WORK REQUEST
Each line of the material, from the first through the one containing "- DVE: the call", is to be written out exactly.

::::::::

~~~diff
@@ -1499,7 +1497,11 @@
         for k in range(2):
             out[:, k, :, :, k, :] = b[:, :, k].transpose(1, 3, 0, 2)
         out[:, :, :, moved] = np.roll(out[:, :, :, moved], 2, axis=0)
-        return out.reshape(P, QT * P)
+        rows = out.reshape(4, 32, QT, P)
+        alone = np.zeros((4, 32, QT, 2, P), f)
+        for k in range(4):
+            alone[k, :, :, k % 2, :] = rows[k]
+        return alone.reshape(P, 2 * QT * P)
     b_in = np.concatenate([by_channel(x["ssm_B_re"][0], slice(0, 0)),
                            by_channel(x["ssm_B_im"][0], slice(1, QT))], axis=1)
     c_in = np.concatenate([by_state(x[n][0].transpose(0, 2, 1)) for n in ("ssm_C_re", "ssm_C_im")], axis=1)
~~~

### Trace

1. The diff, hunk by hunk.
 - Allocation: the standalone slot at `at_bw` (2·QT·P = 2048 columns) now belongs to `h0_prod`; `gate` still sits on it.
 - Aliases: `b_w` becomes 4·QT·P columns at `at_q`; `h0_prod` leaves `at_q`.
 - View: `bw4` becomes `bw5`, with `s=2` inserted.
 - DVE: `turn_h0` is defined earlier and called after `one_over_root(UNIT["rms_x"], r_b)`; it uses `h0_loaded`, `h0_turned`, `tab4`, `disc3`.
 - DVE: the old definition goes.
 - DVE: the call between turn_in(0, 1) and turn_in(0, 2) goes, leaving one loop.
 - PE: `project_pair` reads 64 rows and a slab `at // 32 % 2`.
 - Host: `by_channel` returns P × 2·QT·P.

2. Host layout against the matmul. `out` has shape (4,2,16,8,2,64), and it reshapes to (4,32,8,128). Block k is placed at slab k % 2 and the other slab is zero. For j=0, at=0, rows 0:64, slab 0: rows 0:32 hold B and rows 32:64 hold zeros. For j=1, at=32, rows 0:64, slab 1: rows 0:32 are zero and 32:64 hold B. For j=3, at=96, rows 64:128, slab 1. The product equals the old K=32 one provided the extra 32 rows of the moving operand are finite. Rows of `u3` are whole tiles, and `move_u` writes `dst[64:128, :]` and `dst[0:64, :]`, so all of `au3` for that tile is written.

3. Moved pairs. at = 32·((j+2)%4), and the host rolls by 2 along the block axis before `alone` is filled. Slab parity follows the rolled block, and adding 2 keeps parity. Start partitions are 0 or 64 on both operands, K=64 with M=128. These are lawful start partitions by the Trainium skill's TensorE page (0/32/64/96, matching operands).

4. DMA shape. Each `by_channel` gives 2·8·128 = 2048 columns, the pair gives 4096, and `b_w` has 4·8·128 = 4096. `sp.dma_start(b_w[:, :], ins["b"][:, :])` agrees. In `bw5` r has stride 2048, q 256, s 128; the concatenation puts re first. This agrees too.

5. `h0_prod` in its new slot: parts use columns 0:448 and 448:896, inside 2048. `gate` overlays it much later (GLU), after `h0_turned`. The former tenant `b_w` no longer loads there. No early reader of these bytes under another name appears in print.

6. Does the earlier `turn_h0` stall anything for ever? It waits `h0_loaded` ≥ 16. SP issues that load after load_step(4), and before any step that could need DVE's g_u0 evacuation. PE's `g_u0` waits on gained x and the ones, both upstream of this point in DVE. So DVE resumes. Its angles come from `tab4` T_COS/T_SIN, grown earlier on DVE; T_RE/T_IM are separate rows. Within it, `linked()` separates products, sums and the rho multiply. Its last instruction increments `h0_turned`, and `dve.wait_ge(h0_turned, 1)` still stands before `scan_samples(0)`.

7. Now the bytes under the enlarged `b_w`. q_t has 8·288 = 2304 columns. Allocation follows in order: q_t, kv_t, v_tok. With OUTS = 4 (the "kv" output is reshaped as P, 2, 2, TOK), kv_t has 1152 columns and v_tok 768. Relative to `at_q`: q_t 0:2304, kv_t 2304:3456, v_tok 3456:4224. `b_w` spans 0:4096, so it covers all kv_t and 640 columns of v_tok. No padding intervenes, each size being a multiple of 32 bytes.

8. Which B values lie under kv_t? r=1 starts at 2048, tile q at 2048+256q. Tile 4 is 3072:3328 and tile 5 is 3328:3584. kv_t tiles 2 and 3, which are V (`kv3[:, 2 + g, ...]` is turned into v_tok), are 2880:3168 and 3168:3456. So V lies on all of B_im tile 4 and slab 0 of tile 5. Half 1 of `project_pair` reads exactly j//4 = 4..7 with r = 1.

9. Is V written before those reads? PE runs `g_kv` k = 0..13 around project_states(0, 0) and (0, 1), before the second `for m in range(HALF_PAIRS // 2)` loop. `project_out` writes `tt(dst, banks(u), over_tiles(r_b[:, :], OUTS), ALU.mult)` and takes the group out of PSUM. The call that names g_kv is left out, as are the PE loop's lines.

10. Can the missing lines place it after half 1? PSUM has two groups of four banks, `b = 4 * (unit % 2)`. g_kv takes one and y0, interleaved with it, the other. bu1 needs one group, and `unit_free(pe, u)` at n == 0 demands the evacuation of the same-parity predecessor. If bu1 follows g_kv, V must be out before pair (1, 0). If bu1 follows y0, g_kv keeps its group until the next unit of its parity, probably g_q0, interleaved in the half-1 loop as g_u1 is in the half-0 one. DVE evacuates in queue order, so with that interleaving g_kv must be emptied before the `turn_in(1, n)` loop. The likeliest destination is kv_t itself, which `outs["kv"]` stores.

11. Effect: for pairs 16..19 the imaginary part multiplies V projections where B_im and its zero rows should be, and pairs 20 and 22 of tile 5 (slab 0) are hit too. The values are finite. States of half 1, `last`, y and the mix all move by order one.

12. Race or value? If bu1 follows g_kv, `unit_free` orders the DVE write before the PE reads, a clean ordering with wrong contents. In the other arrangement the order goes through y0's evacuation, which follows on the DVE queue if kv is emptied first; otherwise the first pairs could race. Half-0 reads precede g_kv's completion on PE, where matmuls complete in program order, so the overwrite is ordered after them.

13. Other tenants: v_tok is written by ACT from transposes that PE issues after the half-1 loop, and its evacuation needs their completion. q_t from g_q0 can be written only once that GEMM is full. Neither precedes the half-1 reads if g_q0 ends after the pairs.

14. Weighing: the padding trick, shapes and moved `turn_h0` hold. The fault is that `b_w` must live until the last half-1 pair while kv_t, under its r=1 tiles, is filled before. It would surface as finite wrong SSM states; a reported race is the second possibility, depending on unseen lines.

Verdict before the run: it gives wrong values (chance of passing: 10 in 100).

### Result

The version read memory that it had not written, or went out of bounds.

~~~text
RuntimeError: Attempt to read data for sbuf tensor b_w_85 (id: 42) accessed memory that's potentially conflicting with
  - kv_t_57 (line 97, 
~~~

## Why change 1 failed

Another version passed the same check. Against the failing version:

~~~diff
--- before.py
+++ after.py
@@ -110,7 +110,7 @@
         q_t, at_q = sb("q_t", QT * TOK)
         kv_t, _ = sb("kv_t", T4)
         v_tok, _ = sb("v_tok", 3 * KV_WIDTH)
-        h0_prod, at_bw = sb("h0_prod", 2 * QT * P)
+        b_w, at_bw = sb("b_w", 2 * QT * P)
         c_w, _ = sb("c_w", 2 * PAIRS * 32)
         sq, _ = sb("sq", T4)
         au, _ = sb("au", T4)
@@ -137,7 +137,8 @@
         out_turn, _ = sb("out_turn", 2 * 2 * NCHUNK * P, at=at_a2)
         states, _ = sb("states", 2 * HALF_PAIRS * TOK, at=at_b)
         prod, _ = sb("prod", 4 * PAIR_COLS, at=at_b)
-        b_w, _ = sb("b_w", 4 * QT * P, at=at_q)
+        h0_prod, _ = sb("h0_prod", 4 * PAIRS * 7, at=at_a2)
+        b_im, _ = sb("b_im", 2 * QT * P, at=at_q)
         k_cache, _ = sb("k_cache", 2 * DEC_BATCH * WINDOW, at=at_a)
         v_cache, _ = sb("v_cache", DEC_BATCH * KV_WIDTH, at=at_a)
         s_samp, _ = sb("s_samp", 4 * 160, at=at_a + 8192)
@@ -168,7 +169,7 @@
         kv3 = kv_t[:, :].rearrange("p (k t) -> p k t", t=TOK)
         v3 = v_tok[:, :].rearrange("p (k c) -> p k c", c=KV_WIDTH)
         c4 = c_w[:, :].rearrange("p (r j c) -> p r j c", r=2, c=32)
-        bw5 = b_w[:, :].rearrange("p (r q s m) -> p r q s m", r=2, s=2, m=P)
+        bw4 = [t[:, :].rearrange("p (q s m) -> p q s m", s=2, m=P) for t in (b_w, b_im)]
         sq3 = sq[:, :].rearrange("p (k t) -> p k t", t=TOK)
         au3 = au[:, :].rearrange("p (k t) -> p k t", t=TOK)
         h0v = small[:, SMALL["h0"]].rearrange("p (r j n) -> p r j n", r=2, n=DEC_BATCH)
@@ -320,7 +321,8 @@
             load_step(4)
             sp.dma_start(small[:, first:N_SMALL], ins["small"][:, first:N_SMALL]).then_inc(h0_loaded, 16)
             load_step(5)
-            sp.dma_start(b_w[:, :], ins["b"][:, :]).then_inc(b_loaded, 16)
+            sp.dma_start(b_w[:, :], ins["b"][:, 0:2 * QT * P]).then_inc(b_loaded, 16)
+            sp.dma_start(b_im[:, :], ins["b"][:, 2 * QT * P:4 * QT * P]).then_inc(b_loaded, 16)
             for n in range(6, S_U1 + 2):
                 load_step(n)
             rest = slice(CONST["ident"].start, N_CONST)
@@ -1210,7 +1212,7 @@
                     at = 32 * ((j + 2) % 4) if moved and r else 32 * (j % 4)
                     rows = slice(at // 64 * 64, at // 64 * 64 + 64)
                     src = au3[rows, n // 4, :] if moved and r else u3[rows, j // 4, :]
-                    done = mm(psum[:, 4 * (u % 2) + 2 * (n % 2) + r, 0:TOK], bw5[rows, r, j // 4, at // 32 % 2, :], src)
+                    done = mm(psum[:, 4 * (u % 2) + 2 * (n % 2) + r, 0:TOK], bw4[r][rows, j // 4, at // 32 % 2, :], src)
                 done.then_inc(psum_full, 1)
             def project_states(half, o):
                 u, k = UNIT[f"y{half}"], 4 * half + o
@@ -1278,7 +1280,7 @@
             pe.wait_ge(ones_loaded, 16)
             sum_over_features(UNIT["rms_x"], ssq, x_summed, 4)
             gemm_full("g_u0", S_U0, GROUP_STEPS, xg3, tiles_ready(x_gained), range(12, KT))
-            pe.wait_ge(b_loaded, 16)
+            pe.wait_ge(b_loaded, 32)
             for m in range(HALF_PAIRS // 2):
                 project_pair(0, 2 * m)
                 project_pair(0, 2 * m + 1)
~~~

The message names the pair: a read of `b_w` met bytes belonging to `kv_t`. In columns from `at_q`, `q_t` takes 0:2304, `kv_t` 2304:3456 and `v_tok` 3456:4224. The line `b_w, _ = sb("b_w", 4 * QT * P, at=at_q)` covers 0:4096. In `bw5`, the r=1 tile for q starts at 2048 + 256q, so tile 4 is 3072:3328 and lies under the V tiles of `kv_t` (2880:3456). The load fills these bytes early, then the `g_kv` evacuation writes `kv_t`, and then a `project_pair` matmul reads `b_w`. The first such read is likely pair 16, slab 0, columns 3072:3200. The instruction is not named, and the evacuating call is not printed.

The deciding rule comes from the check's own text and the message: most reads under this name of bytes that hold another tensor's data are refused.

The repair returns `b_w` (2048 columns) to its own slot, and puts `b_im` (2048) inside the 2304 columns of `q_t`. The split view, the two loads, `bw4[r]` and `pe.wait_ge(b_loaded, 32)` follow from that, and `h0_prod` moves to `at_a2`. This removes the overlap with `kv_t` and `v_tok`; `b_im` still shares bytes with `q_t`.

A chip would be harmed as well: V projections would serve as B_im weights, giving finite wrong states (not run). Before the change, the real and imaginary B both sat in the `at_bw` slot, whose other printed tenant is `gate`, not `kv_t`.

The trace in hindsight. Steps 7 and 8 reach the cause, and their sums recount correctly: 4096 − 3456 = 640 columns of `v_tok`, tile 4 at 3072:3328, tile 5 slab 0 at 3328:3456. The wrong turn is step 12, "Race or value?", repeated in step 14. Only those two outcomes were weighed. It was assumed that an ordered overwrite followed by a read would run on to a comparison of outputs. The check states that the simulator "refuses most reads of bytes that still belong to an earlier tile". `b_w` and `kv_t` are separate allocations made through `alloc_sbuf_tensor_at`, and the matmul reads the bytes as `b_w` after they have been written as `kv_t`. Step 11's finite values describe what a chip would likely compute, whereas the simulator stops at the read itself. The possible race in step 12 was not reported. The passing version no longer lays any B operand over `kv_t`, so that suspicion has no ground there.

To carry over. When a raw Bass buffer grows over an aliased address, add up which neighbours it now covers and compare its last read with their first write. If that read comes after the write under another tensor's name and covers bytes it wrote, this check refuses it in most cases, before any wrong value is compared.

::::::::

FINISHED EXERCISE
~~~diff
@@ -1499,7 +1497,11 @@
         for k in range(2):
             out[:, k, :, :, k, :] = b[:, :, k].transpose(1, 3, 0, 2)
         out[:, :, :, moved] = np.roll(out[:, :, :, moved], 2, axis=0)
-        return out.reshape(P, QT * P)
+        rows = out.reshape(4, 32, QT, P)
+        alone = np.zeros((4, 32, QT, 2, P), f)
+        for k in range(4):
+            alone[k, :, :, k % 2, :] = rows[k]
+        return alone.reshape(P, 2 * QT * P)
     b_in = np.concatenate([by_channel(x["ssm_B_re"][0], slice(0, 0)),
                            by_channel(x["ssm_B_im"][0], slice(1, QT))], axis=1)
     c_in = np.concatenate([by_state(x[n][0].transpose(0, 2, 1)) for n in ("ssm_C_re", "ssm_C_im")], axis=1)
~~~

### Trace

1. The diff, hunk by hunk.
 - Allocation: the standalone slot at `at_bw` (2·QT·P = 2048 columns) now belongs to `h0_prod`; `gate` still sits on it.
 - Aliases: `b_w` becomes 4·QT·P columns at `at_q`; `h0_prod` leaves `at_q`.
 - View: `bw4` becomes `bw5`, with `s=2` inserted.
 - DVE: `turn_h0` is defined earlier and called after `one_over_root(UNIT["rms_x"], r_b)`; it uses `h0_loaded`, `h0_turned`, `tab4`, `disc3`.
 - DVE: the old definition goes.
 - DVE: the call between turn_in(0, 1) and turn_in(0, 2) goes, leaving one loop.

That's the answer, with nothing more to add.